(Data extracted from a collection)
#####

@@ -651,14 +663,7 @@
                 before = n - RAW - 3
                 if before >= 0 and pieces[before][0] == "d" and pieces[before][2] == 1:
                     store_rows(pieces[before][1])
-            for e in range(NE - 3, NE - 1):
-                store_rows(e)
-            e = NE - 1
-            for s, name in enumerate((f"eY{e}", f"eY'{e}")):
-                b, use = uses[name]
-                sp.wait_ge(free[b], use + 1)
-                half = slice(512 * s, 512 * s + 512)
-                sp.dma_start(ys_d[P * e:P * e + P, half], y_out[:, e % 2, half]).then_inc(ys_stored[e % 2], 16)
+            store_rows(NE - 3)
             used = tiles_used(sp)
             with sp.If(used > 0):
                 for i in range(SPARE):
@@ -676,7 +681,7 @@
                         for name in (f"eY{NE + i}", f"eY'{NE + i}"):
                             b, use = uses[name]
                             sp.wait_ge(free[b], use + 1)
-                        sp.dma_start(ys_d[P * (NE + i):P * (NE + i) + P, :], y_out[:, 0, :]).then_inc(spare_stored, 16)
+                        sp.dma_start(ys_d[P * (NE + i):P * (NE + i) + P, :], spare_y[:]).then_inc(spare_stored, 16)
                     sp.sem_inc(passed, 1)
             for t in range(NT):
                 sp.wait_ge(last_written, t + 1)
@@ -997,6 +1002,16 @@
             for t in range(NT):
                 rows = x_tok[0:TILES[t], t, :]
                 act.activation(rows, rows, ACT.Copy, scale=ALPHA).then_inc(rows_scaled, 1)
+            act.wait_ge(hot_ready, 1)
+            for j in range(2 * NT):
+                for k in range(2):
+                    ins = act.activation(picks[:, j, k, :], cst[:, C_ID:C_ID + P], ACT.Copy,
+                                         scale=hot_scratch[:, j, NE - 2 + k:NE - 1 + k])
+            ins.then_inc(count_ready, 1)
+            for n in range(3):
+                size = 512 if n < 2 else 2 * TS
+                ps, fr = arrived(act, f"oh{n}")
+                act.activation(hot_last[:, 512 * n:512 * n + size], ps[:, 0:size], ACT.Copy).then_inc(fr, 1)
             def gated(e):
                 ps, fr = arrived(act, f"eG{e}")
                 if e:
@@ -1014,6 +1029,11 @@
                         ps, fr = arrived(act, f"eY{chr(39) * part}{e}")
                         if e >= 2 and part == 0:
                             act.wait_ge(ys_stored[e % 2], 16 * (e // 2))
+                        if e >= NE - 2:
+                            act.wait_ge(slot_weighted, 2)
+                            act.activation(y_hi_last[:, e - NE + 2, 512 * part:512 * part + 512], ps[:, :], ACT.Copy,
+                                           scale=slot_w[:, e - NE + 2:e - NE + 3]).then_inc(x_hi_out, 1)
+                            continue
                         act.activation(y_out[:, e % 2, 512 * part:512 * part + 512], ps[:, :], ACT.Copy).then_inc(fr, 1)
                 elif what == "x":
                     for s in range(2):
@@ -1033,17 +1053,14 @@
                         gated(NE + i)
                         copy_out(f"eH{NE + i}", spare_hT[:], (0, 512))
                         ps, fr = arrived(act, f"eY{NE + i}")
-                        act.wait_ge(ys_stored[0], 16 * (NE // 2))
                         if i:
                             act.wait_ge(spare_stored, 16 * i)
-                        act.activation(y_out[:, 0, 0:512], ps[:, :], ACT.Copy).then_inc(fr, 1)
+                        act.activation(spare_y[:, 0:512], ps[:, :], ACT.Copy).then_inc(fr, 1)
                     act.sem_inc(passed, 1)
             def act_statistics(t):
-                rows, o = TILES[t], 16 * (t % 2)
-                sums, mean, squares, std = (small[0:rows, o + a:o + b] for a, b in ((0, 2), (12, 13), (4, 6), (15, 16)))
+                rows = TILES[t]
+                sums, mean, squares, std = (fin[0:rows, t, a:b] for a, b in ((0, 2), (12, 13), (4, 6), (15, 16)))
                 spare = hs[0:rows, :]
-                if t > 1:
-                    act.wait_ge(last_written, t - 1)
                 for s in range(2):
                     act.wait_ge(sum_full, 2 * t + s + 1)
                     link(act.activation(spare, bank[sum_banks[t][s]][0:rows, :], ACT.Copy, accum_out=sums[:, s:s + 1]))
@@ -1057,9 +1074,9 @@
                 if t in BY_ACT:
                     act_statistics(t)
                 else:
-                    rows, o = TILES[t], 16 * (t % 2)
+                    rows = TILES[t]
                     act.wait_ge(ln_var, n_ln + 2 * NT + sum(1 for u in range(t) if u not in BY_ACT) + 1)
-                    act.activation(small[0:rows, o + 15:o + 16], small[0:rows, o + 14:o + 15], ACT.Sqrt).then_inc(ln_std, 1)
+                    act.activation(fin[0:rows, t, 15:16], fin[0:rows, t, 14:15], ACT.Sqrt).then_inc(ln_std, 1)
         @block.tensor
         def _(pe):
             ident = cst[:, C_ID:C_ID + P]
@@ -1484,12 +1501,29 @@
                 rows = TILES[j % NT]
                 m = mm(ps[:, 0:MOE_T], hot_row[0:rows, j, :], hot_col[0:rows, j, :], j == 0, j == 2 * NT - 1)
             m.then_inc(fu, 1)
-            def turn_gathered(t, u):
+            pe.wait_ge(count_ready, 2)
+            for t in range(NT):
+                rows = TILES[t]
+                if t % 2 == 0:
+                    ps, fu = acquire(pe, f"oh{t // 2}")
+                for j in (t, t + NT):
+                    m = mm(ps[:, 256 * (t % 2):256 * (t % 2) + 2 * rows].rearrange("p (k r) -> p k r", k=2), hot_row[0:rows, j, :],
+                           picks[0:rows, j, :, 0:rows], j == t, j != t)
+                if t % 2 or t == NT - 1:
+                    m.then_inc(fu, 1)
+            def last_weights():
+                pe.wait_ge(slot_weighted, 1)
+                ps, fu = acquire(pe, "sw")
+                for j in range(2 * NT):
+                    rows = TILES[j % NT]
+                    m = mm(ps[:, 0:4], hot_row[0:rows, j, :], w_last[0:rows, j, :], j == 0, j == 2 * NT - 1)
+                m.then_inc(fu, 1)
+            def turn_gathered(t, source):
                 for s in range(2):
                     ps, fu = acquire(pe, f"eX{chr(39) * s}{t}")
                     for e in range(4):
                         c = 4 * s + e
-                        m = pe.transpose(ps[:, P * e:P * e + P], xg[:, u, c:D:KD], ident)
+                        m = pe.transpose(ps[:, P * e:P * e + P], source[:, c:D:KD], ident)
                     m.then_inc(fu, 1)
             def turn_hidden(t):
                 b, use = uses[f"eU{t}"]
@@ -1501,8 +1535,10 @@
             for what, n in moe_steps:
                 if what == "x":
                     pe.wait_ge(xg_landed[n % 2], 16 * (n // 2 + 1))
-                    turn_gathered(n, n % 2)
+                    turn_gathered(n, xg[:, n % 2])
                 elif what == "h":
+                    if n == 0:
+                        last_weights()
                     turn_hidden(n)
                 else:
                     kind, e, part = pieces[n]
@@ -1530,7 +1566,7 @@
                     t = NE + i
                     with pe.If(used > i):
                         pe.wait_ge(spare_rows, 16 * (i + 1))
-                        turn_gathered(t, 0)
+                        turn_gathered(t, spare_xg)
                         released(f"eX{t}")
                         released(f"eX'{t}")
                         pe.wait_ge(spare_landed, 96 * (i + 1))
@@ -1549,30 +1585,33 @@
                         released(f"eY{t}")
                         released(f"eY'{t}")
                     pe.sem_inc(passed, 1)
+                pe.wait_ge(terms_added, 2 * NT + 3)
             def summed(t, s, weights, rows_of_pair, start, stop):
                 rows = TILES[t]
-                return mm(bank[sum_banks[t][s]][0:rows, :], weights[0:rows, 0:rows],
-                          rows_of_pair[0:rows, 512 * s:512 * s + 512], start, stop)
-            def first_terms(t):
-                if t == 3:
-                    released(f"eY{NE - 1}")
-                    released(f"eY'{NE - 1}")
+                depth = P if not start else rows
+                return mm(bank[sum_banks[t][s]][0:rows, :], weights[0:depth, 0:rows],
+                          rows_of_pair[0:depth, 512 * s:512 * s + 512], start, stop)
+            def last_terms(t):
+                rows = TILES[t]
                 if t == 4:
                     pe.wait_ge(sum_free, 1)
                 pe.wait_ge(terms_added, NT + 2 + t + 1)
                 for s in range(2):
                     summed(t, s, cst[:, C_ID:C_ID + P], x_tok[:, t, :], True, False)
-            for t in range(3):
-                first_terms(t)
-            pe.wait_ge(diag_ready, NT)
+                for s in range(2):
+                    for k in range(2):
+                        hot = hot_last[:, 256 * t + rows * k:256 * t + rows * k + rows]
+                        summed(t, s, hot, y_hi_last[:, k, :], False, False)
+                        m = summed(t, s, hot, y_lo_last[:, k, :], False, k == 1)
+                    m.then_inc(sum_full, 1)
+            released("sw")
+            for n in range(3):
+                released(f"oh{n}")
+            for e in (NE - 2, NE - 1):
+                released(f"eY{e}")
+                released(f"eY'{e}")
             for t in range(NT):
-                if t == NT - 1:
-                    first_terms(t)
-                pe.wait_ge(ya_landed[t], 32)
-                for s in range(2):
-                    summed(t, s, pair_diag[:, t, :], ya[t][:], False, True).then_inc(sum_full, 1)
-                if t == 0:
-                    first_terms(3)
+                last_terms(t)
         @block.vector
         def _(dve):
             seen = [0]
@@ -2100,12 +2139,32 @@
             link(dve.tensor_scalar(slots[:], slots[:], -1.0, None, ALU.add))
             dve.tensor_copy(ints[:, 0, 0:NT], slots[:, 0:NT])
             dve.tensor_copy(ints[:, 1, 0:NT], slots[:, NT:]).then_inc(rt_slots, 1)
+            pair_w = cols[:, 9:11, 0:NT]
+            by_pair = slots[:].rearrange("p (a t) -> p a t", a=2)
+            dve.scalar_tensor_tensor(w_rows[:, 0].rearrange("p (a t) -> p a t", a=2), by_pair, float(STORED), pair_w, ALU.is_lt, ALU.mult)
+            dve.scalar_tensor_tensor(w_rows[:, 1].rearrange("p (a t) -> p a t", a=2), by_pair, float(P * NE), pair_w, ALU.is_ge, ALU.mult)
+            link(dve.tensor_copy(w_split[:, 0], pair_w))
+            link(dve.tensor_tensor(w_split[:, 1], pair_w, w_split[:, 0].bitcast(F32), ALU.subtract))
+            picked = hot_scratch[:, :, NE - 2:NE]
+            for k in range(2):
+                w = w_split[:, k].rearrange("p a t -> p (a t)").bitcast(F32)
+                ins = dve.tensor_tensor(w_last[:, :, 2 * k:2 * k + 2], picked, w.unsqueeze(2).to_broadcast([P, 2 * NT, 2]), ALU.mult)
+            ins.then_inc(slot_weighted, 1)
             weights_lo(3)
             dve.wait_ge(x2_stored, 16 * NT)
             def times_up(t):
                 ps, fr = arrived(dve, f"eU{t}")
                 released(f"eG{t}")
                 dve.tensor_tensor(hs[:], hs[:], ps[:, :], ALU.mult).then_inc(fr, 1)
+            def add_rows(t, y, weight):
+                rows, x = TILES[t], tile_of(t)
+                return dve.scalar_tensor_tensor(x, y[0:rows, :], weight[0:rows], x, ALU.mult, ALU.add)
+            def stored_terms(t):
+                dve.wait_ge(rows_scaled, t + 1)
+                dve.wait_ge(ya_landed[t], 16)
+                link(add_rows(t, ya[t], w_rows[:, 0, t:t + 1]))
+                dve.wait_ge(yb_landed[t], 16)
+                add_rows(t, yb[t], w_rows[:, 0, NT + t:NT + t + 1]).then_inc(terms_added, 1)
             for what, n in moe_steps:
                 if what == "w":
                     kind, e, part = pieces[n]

#####

## EXERCISE OBJECTIVE
If a line in the data above includes the string "source", copy it.

## SOLUTION TO THIS EXERCISE
+            def turn_gathered(t, source):
+                        m = pe.transpose(ps[:, P * e:P * e + P], source[:, c:D:KD], ident)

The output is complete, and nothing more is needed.